[ASSIGNMENT] Every line from the beginning of the records below up to the one holding "arena_start + 4 * 8192)" should be quoted exactly; leave out the rest.

[DATASET RECORDS]
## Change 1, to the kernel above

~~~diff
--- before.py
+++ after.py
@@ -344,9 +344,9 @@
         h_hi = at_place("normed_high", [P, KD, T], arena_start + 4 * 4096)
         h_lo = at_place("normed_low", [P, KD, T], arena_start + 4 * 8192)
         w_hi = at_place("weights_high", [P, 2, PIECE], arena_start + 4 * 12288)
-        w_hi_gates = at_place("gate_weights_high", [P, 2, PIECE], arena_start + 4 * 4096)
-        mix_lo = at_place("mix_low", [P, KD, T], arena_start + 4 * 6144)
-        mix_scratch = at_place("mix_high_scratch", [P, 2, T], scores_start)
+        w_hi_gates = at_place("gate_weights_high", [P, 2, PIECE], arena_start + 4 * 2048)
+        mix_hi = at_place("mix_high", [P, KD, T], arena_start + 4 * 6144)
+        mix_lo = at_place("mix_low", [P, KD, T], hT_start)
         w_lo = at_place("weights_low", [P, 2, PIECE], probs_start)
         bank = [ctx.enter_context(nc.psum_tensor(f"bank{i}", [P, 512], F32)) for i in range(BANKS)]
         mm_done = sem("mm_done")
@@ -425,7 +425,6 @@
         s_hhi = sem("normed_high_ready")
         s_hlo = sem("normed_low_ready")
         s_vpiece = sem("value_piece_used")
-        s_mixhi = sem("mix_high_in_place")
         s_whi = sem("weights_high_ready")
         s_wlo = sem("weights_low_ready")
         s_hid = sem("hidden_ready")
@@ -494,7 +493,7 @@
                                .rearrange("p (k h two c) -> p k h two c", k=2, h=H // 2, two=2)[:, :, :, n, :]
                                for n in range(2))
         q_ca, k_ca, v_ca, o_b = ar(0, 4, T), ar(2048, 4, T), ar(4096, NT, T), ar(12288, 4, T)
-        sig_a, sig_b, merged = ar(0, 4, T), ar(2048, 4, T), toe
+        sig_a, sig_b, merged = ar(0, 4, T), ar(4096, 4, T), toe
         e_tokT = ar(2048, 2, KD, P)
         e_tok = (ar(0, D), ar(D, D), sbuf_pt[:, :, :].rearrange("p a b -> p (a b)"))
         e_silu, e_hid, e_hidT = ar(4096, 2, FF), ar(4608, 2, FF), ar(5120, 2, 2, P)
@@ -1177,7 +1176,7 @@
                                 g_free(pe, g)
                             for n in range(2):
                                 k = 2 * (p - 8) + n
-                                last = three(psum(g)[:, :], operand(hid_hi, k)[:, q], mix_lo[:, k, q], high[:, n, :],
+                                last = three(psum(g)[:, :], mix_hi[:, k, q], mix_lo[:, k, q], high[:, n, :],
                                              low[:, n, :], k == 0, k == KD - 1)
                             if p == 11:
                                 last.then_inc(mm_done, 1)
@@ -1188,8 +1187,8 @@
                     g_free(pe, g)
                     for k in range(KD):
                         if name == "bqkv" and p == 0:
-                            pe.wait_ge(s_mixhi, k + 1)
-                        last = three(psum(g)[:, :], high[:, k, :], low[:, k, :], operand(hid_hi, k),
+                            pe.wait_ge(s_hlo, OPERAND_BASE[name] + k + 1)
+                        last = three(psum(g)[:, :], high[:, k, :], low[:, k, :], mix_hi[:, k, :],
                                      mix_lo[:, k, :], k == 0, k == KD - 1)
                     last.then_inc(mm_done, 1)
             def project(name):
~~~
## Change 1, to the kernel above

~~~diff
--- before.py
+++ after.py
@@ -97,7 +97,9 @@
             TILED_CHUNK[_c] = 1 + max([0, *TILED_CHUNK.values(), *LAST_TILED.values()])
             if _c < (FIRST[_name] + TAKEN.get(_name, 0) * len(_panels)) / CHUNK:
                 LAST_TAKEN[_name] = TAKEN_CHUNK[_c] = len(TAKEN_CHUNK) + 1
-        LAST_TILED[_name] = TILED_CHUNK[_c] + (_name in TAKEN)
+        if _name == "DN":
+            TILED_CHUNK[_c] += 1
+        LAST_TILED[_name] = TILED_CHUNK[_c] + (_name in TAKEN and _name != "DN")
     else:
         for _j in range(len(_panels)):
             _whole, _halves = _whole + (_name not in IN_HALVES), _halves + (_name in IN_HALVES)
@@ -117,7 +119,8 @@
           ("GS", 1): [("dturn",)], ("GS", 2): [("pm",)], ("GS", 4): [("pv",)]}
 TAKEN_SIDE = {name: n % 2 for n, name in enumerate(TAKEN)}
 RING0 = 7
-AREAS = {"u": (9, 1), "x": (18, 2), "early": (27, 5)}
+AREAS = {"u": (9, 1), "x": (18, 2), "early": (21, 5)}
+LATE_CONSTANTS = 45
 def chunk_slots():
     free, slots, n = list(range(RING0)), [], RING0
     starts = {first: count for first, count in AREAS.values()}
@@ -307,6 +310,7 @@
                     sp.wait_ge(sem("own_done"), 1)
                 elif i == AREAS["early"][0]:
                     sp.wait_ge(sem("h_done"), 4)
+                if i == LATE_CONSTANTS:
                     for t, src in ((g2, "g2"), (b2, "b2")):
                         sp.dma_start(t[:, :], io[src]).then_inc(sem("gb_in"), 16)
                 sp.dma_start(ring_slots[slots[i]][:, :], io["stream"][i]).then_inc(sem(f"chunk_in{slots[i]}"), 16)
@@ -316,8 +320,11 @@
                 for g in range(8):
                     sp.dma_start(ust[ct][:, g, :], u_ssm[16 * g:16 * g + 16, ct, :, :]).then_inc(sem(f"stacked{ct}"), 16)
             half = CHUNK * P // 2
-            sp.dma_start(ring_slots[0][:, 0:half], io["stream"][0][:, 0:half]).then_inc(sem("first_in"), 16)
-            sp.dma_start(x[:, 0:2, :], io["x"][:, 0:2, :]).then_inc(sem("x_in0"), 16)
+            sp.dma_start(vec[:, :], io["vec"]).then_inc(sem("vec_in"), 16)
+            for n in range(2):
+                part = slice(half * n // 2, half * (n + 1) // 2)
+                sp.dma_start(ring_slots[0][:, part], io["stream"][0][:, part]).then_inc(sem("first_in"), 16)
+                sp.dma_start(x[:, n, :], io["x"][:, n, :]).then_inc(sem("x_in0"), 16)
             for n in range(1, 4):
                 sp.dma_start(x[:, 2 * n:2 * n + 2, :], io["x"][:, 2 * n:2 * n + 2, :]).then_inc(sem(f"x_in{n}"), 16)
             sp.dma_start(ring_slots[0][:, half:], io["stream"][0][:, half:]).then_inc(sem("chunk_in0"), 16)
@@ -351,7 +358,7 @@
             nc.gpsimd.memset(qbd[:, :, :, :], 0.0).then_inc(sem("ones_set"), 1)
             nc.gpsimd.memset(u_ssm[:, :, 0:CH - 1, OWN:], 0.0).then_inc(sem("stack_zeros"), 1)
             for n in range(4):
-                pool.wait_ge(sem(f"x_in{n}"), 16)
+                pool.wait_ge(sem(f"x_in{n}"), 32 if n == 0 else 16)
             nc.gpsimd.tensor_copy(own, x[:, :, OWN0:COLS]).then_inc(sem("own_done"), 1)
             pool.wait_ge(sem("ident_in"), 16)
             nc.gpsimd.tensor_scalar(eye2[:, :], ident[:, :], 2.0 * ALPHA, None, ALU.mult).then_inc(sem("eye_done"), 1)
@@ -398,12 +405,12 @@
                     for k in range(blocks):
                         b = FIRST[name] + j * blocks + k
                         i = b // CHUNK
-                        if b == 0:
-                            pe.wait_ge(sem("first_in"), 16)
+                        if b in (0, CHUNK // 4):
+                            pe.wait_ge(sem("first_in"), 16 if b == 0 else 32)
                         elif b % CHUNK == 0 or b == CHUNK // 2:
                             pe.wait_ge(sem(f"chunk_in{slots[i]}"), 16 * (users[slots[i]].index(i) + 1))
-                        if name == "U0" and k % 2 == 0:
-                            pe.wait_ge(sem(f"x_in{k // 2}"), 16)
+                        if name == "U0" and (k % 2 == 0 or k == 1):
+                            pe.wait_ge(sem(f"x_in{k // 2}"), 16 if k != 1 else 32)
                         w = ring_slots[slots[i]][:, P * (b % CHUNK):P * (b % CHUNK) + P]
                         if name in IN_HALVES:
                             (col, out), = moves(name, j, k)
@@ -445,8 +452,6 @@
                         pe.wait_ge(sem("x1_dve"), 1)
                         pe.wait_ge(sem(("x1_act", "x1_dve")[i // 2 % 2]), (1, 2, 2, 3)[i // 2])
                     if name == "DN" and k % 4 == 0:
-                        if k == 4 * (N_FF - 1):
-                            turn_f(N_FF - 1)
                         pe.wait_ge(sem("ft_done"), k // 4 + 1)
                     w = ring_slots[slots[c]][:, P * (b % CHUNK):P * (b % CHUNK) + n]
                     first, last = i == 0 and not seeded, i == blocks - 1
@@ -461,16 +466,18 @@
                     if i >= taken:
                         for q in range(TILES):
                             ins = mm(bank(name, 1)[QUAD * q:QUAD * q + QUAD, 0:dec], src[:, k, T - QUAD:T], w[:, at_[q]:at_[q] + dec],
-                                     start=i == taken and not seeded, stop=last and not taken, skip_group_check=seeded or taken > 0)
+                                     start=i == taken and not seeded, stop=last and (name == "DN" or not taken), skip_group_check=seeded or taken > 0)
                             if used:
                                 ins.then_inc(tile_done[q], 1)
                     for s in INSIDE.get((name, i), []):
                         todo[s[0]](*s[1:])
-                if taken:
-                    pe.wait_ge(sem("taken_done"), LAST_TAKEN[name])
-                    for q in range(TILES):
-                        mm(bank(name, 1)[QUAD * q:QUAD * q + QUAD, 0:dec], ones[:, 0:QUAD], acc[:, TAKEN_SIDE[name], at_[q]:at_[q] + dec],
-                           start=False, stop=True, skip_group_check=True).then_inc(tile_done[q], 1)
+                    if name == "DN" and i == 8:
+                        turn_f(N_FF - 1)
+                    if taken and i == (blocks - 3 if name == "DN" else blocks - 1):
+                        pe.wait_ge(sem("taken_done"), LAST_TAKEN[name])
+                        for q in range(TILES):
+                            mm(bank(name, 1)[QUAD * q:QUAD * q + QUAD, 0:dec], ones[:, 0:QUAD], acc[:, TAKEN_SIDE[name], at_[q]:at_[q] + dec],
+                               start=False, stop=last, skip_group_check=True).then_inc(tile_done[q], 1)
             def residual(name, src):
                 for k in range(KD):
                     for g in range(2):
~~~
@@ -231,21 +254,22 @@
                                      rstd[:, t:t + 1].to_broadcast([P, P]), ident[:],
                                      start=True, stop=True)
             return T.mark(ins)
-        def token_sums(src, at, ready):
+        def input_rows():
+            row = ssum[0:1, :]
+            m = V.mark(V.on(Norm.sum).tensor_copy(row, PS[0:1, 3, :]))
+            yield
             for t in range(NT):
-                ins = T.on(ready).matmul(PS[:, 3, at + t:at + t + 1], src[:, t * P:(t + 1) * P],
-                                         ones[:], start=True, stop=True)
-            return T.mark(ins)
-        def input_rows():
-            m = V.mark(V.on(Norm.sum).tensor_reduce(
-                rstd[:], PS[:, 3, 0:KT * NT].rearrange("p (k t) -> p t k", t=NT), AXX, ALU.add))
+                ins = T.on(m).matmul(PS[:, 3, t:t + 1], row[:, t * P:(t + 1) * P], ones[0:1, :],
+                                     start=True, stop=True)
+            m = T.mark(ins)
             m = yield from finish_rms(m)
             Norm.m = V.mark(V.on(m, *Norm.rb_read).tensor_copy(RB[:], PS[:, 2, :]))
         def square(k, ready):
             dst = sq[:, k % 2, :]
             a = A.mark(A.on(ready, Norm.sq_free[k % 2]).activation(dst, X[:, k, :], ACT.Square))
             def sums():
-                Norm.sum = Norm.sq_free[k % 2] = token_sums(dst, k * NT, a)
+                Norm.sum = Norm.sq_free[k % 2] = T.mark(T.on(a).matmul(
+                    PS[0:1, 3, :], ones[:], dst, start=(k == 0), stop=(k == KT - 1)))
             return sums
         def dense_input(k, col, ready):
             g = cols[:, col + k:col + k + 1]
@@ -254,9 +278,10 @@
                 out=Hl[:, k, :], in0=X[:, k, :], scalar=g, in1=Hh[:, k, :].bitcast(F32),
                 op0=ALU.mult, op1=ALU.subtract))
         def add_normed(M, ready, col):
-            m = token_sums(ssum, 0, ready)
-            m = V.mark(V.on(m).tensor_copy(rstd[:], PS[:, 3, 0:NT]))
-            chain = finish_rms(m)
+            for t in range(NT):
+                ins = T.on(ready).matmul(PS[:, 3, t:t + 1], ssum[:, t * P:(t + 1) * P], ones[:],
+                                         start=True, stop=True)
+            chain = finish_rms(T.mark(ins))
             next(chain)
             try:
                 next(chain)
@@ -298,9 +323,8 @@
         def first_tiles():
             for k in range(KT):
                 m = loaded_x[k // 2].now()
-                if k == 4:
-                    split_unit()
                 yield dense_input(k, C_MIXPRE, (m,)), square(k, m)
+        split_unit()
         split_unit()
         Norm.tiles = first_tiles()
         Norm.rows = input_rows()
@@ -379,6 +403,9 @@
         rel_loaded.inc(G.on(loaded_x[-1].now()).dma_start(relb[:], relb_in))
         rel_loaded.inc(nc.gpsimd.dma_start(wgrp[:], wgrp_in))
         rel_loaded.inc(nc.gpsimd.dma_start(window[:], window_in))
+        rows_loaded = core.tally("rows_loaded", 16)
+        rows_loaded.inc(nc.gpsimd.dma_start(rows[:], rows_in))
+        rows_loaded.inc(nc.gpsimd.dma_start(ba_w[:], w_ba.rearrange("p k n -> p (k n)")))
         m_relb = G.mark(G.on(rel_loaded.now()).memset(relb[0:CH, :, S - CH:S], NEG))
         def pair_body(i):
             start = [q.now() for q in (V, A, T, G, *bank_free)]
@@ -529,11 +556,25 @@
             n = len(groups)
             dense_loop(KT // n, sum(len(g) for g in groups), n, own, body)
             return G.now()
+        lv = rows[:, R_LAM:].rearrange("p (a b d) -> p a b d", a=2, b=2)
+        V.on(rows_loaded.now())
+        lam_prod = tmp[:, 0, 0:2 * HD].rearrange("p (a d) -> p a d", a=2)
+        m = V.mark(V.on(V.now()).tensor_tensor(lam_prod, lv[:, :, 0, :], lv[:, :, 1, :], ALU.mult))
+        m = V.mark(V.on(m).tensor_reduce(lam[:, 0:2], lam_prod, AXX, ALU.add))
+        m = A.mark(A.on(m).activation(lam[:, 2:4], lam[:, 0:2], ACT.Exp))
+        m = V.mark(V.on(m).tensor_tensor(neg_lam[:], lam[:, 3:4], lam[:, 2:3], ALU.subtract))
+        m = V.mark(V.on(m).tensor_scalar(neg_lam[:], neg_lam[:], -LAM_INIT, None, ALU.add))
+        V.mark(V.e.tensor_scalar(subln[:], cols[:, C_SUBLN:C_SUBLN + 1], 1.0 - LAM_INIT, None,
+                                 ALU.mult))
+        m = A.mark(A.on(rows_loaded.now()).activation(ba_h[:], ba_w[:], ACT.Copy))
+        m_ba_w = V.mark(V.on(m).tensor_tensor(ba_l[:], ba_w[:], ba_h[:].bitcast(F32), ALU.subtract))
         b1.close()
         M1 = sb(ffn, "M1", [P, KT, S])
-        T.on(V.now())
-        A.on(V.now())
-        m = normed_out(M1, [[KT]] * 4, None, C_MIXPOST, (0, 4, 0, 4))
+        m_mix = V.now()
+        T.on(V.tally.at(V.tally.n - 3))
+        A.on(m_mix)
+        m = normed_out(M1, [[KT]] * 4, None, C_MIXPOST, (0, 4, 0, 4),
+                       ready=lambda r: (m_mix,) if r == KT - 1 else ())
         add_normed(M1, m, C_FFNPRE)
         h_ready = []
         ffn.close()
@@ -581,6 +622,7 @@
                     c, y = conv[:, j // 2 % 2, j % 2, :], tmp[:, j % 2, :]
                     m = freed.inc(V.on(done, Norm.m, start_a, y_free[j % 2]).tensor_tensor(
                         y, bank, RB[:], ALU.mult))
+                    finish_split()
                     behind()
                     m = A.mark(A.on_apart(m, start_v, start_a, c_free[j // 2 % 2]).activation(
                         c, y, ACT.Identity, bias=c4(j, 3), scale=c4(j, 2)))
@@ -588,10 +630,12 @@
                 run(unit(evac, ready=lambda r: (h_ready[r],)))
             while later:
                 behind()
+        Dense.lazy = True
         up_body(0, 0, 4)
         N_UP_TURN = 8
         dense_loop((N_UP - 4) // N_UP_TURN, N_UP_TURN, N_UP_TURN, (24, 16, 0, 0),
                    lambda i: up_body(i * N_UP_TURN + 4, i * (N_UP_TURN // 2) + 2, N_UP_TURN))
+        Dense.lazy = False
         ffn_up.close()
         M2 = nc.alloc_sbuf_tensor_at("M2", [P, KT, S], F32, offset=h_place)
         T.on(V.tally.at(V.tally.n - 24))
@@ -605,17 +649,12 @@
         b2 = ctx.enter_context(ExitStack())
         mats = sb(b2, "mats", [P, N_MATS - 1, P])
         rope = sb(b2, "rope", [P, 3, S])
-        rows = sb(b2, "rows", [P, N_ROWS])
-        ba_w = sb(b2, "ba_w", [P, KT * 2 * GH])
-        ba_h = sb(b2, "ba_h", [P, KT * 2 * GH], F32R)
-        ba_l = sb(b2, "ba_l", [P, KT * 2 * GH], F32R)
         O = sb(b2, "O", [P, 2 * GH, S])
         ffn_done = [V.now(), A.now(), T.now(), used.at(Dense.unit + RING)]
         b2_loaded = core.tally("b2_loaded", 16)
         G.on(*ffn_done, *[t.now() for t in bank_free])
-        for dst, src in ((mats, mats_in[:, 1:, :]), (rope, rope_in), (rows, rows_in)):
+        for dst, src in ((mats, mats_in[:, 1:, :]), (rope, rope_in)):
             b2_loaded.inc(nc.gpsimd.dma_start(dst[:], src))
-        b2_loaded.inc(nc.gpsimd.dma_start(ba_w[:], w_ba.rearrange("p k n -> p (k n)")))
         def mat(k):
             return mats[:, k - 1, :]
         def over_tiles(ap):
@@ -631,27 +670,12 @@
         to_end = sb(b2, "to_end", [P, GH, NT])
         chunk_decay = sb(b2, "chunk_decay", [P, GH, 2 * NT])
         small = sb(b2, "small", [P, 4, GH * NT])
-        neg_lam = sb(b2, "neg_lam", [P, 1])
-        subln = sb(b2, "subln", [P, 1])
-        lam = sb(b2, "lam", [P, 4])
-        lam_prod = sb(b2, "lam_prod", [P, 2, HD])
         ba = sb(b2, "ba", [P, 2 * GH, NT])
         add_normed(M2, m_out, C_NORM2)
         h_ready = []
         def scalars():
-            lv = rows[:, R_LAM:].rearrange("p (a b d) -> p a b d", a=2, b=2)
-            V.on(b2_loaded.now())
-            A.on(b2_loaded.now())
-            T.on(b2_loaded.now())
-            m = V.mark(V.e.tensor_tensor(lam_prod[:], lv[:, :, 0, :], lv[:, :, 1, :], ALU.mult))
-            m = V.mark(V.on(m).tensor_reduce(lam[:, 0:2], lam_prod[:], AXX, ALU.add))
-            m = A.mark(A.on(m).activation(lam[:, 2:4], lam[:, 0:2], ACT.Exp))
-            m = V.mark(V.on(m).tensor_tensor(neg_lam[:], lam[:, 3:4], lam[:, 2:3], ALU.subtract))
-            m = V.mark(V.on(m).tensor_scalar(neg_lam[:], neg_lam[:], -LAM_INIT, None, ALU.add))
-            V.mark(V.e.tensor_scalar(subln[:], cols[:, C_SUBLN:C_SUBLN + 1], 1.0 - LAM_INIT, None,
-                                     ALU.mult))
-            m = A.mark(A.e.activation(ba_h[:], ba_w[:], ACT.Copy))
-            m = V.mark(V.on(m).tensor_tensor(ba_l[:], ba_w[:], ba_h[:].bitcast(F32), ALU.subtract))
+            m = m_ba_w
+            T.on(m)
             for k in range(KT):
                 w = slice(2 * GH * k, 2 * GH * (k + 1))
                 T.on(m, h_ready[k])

[WRITTEN ANSWER]
## Change 1, to the kernel above

~~~diff
--- before.py
+++ after.py
@@ -344,9 +344,9 @@
         h_hi = at_place("normed_high", [P, KD, T], arena_start + 4 * 4096)
         h_lo = at_place("normed_low", [P, KD, T], arena_start + 4 * 8192)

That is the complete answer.